## Problem to solve
For this exercise, transcribe all the records below exactly.

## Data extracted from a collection

--*--

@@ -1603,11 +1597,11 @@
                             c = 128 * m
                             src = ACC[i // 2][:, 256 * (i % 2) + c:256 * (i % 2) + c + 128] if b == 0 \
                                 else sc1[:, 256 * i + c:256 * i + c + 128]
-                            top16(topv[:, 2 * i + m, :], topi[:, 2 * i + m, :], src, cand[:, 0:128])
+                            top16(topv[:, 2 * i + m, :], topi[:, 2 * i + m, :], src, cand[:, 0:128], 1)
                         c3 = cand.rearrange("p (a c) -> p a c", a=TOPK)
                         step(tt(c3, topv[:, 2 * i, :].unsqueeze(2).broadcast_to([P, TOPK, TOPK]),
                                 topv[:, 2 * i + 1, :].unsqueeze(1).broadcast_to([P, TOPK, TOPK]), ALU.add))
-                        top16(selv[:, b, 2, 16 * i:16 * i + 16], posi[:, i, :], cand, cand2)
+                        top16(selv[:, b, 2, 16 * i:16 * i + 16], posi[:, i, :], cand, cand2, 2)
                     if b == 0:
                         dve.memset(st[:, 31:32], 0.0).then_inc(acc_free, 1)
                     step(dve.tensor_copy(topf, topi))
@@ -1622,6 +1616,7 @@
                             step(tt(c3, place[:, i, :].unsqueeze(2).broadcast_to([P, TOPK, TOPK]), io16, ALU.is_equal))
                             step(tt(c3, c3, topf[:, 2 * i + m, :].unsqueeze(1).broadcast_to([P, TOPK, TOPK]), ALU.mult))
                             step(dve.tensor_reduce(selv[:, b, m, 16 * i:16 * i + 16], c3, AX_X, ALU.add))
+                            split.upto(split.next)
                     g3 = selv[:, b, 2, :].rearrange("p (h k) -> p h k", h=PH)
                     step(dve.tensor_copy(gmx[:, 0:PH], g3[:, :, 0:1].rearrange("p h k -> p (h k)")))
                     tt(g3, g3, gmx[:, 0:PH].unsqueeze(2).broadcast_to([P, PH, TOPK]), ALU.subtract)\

--*--

## Problem solution
@@ -1603,11 +1597,11 @@
                             c = 128 * m
                             src = ACC[i // 2][:, 256 * (i % 2) + c:256 * (i % 2) + c + 128] if b == 0 \
                                 else sc1[:, 256 * i + c:256 * i + c + 128]
-                            top16(topv[:, 2 * i + m, :], topi[:, 2 * i + m, :], src, cand[:, 0:128])
+                            top16(topv[:, 2 * i + m, :], topi[:, 2 * i + m, :], src, cand[:, 0:128], 1)
                         c3 = cand.rearrange("p (a c) -> p a c", a=TOPK)
                         step(tt(c3, topv[:, 2 * i, :].unsqueeze(2).broadcast_to([P, TOPK, TOPK]),
                                 topv[:, 2 * i + 1, :].unsqueeze(1).broadcast_to([P, TOPK, TOPK]), ALU.add))
-                        top16(selv[:, b, 2, 16 * i:16 * i + 16], posi[:, i, :], cand, cand2)
+                        top16(selv[:, b, 2, 16 * i:16 * i + 16], posi[:, i, :], cand, cand2, 2)
                     if b == 0:
                         dve.memset(st[:, 31:32], 0.0).then_inc(acc_free, 1)
                     step(dve.tensor_copy(topf, topi))
@@ -1622,6 +1616,7 @@
                             step(tt(c3, place[:, i, :].unsqueeze(2).broadcast_to([P, TOPK, TOPK]), io16, ALU.is_equal))
                             step(tt(c3, c3, topf[:, 2 * i + m, :].unsqueeze(1).broadcast_to([P, TOPK, TOPK]), ALU.mult))
                             step(dve.tensor_reduce(selv[:, b, m, 16 * i:16 * i + 16], c3, AX_X, ALU.add))
+                            split.upto(split.next)
                     g3 = selv[:, b, 2, :].rearrange("p (h k) -> p h k", h=PH)
                     step(dve.tensor_copy(gmx[:, 0:PH], g3[:, :, 0:1].rearrange("p h k -> p (h k)")))
                     tt(g3, g3, gmx[:, 0:PH].unsqueeze(2).broadcast_to([P, PH, TOPK]), ALU.subtract)\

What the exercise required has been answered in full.